> **Work required**
Using the listing below, copy exactly the lines from the one containing "5. Early kk" to the one containing "6. PE counters", both lines included, and no others.

[Start of section]

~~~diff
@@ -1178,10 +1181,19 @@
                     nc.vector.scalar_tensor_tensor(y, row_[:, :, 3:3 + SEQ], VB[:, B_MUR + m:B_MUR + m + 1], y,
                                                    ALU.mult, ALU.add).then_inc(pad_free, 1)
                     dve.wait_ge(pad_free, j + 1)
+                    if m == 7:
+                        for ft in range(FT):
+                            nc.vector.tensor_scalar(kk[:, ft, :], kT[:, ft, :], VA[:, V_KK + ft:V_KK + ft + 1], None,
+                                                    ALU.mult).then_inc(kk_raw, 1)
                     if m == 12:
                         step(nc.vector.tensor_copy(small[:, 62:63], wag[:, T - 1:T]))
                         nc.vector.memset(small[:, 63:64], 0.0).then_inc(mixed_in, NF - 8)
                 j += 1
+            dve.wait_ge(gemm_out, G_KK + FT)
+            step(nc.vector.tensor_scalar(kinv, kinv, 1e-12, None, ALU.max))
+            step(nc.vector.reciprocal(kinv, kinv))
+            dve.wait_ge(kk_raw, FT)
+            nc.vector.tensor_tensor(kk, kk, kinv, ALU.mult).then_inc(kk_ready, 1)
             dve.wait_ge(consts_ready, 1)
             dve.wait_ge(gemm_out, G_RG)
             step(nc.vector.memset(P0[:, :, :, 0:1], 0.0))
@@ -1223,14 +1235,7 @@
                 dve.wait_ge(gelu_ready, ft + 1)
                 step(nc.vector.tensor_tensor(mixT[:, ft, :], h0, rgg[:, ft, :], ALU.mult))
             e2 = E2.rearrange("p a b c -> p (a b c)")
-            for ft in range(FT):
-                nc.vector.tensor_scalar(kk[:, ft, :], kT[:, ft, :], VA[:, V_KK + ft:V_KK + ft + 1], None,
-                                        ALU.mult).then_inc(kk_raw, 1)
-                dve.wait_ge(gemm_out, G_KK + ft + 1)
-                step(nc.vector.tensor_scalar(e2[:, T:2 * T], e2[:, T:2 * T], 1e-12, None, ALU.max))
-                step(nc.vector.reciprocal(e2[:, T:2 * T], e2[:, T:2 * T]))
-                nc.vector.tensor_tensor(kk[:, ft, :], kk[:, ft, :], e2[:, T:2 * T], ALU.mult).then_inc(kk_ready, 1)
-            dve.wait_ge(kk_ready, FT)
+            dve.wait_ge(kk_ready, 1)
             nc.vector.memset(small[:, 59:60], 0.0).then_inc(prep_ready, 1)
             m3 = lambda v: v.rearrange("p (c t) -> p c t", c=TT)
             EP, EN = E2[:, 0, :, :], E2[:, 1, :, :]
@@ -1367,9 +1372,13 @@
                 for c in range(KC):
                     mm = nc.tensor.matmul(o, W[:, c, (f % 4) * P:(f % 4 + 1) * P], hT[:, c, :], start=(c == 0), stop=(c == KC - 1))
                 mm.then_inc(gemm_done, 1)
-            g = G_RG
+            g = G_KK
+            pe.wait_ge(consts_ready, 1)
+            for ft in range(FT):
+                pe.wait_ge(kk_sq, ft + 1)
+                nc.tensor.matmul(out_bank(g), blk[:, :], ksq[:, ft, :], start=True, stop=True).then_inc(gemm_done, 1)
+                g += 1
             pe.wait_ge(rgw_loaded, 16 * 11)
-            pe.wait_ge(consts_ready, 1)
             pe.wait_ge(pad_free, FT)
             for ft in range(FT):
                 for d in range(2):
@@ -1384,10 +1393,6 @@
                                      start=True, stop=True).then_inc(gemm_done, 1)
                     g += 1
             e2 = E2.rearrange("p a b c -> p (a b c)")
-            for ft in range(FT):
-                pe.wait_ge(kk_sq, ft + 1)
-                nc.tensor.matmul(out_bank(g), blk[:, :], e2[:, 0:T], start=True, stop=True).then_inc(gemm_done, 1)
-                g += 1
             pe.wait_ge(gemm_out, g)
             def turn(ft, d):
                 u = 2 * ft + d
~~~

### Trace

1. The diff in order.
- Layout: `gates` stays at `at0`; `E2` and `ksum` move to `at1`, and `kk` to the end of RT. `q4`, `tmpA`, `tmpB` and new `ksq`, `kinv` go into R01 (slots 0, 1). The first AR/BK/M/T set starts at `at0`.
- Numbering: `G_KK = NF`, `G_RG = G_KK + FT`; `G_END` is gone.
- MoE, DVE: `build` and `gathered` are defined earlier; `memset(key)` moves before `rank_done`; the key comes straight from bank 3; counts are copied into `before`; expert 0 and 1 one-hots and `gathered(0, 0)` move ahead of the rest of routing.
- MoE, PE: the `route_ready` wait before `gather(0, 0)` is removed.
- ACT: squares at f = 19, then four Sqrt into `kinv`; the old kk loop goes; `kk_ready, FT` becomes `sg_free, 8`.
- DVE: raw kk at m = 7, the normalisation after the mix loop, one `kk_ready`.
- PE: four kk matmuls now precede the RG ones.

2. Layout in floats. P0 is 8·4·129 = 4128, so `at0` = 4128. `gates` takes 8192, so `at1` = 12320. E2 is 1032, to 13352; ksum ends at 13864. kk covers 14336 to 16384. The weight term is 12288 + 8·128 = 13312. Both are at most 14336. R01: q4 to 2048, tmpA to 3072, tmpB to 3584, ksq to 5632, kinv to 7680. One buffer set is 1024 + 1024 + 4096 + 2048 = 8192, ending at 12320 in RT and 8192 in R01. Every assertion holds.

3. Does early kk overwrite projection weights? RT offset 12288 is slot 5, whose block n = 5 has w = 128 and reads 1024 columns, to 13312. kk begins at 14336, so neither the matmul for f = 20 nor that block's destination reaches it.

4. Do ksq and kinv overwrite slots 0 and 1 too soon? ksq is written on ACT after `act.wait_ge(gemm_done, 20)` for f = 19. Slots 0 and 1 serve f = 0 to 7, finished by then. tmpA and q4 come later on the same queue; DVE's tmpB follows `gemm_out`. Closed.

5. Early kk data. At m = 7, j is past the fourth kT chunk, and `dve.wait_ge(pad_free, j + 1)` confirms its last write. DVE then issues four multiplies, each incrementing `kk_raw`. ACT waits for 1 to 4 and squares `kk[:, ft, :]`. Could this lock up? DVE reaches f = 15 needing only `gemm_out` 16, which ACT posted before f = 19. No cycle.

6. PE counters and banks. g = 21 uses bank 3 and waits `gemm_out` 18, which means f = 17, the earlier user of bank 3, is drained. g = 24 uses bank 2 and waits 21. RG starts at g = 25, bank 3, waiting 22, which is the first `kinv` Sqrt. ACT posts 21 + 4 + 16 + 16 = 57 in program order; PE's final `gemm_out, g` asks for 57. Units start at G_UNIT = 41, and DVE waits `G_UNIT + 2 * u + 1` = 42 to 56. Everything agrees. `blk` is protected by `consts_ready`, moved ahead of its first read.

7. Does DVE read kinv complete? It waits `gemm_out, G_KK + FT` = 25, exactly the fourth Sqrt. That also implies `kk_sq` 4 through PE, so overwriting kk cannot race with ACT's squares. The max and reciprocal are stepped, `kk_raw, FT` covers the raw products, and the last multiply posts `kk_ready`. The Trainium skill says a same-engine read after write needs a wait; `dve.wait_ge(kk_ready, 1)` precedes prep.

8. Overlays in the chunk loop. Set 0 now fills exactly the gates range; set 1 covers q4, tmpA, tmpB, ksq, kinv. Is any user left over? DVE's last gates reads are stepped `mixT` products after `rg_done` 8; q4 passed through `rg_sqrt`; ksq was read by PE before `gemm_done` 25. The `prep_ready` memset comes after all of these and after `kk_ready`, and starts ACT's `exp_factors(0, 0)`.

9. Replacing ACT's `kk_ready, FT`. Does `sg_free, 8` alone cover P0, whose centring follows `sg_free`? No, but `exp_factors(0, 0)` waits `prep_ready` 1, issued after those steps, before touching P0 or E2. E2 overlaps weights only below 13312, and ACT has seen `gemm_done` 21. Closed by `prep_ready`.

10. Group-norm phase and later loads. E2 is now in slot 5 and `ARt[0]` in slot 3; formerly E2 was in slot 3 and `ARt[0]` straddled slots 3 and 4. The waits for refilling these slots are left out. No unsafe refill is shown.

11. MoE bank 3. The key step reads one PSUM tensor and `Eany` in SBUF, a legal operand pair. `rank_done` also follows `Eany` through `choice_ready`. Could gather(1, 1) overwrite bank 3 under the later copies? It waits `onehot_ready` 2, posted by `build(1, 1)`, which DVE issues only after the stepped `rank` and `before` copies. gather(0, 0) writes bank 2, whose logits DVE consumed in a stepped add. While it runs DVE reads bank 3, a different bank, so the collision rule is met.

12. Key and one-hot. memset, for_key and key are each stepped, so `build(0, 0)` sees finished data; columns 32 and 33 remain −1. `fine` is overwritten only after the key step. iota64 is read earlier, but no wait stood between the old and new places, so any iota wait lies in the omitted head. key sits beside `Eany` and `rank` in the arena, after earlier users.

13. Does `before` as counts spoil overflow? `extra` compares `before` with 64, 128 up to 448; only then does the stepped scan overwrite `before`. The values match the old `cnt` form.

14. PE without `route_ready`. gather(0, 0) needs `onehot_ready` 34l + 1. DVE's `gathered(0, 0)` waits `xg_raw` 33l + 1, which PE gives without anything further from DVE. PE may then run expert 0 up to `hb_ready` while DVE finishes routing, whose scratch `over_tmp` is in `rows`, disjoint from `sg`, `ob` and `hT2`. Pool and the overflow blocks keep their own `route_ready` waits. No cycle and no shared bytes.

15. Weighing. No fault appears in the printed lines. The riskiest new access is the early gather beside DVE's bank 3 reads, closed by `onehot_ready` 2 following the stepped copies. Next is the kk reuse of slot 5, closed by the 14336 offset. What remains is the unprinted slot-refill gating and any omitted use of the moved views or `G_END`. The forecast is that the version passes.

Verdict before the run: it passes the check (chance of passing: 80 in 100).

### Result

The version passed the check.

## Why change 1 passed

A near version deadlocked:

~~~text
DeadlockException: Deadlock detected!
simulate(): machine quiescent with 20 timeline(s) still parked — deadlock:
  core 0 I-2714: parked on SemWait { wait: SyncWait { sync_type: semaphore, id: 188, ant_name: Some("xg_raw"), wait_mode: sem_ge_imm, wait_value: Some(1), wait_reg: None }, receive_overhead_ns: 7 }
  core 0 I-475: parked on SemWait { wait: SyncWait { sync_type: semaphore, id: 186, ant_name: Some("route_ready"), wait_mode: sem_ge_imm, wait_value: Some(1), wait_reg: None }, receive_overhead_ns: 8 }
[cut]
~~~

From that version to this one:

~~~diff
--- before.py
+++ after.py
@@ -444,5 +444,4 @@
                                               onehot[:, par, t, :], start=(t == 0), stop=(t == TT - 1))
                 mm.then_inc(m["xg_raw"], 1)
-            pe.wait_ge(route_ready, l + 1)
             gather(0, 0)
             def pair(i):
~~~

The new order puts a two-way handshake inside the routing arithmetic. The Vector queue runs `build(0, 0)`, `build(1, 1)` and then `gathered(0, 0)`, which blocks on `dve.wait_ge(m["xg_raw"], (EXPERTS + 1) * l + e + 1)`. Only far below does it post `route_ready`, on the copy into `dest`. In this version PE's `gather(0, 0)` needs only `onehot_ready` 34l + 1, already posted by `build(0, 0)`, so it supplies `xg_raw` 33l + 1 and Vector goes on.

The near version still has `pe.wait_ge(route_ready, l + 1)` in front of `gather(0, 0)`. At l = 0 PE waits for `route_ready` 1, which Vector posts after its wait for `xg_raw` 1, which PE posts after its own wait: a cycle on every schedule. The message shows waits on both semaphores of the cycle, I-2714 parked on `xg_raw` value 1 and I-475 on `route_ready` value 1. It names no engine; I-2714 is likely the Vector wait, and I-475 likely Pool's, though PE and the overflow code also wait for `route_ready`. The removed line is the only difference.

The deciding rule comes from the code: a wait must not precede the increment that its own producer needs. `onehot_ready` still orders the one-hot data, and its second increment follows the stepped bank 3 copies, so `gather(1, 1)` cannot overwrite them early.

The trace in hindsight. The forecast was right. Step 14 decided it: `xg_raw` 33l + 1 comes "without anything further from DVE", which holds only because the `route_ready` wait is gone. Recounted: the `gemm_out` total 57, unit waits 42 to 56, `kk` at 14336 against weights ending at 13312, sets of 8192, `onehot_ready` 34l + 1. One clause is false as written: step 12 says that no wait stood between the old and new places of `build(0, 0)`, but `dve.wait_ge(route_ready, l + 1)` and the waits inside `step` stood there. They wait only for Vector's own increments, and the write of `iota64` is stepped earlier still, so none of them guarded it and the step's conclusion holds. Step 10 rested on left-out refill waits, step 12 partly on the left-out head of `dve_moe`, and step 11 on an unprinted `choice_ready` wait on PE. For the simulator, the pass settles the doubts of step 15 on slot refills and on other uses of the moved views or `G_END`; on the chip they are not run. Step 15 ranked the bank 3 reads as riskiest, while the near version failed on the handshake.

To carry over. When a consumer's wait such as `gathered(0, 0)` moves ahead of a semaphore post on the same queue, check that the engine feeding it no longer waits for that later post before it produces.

[End of section]

> **Response to the task**
5. Early kk data. At m = 7, j is past the fourth kT chunk, and `dve.wait_ge(pad_free, j + 1)` confirms its last write. DVE then issues four multiplies, each incrementing `kk_raw`. ACT waits for 1 to 4 and squares `kk[:, ft, :]`. Could this lock up? DVE reaches f = 15 needing only `gemm_out` 16, which ACT posted before f = 19. No cycle.

6. PE counters and banks. g = 21 uses bank 3 and waits `gemm_out` 18, which means f = 17, the earlier user of bank 3, is drained. g = 24 uses bank 2 and waits 21. RG starts at g = 25, bank 3, waiting 22, which is the first `kinv` Sqrt. ACT posts 21 + 4 + 16 + 16 = 57 in program order; PE's final `gemm_out, g` asks for 57. Units start at G_UNIT = 41, and DVE waits `G_UNIT + 2 * u + 1` = 42 to 56. Everything agrees. `blk` is protected by `consts_ready`, moved ahead of its first read.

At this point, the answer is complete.